• THE DATA
<<<<

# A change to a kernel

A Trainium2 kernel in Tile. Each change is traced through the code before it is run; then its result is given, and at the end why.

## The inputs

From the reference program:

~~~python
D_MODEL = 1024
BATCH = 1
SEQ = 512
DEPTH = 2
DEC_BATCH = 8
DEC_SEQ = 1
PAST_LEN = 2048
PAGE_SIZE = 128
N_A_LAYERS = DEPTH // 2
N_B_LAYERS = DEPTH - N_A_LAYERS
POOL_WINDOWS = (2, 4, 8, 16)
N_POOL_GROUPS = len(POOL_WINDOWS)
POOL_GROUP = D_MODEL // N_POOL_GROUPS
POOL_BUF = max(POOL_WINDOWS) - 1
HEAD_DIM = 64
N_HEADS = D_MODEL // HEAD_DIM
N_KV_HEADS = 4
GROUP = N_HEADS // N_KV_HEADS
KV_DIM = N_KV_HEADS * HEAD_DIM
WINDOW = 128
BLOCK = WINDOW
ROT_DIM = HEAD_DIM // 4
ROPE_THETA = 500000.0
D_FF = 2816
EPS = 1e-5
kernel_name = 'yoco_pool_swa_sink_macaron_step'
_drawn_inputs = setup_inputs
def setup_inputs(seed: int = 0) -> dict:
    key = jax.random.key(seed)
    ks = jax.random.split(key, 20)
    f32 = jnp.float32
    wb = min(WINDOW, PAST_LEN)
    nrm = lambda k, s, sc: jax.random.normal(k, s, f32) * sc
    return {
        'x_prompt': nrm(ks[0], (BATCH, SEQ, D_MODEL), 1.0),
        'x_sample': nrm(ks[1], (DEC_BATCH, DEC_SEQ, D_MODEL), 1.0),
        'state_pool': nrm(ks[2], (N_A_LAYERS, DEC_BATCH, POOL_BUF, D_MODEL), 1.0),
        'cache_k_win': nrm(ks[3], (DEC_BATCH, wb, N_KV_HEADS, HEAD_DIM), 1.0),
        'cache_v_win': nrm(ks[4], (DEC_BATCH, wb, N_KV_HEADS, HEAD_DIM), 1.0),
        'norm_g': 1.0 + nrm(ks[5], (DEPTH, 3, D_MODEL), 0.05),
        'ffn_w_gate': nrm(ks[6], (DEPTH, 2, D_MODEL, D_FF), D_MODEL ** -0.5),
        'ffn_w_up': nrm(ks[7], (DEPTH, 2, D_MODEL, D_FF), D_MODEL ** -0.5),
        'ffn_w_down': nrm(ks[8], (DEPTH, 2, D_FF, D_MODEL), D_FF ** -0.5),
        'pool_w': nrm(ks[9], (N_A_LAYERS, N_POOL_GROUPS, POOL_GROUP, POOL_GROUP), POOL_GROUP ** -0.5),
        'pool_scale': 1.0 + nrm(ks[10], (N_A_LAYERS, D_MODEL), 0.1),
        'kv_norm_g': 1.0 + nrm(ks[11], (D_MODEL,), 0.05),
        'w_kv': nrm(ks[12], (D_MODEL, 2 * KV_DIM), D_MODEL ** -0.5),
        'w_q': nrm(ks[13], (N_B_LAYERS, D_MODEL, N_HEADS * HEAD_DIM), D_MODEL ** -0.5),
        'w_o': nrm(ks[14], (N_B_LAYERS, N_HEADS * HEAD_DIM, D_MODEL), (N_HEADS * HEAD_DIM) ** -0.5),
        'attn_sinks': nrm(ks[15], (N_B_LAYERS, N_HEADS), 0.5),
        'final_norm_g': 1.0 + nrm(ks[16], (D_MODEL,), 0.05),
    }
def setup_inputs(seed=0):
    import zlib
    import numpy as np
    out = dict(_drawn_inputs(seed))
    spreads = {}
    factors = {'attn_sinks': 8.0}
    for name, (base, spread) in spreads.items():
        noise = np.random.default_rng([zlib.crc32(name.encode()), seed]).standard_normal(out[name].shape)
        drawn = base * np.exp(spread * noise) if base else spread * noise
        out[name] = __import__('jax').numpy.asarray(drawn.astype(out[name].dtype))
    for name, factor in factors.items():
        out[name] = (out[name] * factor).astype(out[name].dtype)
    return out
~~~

>>>>

• TRY IT
Note every line above where the string "numpy" shows up, and copy those lines.

• TASK RESPONSE
    import numpy as np
        out[name] = __import__('jax').numpy.asarray(drawn.astype(out[name].dtype))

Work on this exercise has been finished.